(Directions for this task): Select every line below containing the word "dict".

*** Materials provided

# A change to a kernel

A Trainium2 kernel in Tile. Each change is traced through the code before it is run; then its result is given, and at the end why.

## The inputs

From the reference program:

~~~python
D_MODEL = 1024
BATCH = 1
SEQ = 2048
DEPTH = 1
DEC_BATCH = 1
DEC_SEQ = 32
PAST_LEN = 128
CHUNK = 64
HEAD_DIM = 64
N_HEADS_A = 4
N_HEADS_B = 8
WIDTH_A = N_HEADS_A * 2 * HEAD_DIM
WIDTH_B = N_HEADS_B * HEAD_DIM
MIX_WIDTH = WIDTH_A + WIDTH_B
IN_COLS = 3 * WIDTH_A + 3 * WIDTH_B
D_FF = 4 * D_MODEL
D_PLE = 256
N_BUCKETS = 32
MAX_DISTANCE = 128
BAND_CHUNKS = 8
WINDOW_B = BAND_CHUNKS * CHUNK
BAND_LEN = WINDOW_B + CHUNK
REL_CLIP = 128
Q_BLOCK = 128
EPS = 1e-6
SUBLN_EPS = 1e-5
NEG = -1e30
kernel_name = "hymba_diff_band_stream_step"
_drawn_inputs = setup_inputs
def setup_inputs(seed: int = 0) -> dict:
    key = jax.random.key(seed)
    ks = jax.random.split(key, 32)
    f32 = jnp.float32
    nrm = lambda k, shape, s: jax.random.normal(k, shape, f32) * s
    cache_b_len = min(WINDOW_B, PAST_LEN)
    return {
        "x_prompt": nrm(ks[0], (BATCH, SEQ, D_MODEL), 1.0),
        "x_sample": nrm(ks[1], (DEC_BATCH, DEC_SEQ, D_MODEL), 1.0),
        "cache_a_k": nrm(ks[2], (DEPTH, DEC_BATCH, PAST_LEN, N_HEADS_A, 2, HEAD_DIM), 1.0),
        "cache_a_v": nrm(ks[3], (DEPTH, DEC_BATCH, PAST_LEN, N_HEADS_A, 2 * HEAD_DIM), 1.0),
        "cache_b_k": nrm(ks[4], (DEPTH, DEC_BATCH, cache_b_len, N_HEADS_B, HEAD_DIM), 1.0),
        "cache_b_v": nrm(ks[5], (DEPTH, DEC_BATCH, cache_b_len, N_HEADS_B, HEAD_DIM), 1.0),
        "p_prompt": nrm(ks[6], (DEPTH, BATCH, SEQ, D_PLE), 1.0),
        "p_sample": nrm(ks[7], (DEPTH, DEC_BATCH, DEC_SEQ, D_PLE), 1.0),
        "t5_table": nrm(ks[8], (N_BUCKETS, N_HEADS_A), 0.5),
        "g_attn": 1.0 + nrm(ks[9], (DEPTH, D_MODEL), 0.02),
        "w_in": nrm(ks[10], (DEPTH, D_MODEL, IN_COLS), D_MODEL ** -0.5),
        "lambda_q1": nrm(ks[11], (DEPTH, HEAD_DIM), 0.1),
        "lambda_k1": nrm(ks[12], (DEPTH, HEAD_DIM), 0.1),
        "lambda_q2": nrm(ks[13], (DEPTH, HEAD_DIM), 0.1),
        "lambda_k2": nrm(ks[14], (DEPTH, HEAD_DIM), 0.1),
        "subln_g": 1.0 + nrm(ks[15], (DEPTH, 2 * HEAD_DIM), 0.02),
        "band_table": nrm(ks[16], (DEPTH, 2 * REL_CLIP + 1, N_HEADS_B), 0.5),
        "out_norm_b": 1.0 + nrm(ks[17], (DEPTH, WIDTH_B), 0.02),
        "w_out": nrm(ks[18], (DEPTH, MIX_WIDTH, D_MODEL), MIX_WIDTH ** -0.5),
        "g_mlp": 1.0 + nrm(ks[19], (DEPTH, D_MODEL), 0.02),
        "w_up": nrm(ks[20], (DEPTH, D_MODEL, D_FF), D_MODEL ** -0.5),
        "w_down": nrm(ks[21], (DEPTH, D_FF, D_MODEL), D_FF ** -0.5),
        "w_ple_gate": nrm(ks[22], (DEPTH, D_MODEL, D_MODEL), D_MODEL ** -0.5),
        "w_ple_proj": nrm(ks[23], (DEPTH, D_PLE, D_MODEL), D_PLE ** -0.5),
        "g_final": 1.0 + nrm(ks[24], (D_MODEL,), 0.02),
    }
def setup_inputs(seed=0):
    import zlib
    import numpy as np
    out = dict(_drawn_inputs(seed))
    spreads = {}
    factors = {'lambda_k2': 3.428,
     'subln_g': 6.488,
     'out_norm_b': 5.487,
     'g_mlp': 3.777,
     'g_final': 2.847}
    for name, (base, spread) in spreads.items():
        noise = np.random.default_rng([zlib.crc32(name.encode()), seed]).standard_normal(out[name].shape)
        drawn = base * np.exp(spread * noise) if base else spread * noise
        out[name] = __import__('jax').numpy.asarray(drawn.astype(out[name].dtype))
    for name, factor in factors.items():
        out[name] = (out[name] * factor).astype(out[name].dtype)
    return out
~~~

******

(Exercise result):
def setup_inputs(seed: int = 0) -> dict:
    out = dict(_drawn_inputs(seed))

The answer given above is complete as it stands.